Information shown

────

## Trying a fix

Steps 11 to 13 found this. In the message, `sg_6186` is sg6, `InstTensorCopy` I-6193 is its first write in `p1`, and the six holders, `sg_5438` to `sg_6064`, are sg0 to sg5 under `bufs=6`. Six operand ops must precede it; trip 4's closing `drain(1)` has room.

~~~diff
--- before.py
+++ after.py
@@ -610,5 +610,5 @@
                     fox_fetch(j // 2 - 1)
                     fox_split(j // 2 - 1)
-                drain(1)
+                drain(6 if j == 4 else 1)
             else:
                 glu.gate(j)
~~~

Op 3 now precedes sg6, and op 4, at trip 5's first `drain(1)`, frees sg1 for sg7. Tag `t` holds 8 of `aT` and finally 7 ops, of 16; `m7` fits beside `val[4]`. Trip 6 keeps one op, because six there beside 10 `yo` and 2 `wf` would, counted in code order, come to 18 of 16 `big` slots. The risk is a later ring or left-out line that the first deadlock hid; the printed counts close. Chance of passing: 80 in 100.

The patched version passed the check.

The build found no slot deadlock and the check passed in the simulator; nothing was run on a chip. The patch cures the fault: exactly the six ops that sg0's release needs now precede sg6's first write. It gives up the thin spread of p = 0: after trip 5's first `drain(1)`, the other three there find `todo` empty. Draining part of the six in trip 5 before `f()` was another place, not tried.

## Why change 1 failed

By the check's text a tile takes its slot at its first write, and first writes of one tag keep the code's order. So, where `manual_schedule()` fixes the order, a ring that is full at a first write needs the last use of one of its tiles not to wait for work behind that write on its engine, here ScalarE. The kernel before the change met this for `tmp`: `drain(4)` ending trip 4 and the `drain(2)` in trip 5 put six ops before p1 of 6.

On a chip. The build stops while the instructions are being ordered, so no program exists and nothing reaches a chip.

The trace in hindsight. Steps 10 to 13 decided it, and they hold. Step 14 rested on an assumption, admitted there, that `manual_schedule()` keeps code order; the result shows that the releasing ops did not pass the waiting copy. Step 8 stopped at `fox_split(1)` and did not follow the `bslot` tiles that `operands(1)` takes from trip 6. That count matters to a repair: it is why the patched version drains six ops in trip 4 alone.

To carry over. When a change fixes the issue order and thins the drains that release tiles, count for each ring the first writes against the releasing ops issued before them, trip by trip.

────

One stretch of the lines above is wanted, from the line that contains "-610,5 +610,5 @@" through the line that contains "## Why change 1 failed". Output it exactly.

Solved problem
@@ -610,5 +610,5 @@
                     fox_fetch(j // 2 - 1)
                     fox_split(j // 2 - 1)
-                drain(1)
+                drain(6 if j == 4 else 1)
             else:
                 glu.gate(j)
~~~

Op 3 now precedes sg6, and op 4, at trip 5's first `drain(1)`, frees sg1 for sg7. Tag `t` holds 8 of `aT` and finally 7 ops, of 16; `m7` fits beside `val[4]`. Trip 6 keeps one op, because six there beside 10 `yo` and 2 `wf` would, counted in code order, come to 18 of 16 `big` slots. The risk is a later ring or left-out line that the first deadlock hid; the printed counts close. Chance of passing: 80 in 100.

The patched version passed the check.

The build found no slot deadlock and the check passed in the simulator; nothing was run on a chip. The patch cures the fault: exactly the six ops that sg0's release needs now precede sg6's first write. It gives up the thin spread of p = 0: after trip 5's first `drain(1)`, the other three there find `todo` empty. Draining part of the six in trip 5 before `f()` was another place, not tried.

## Why change 1 failed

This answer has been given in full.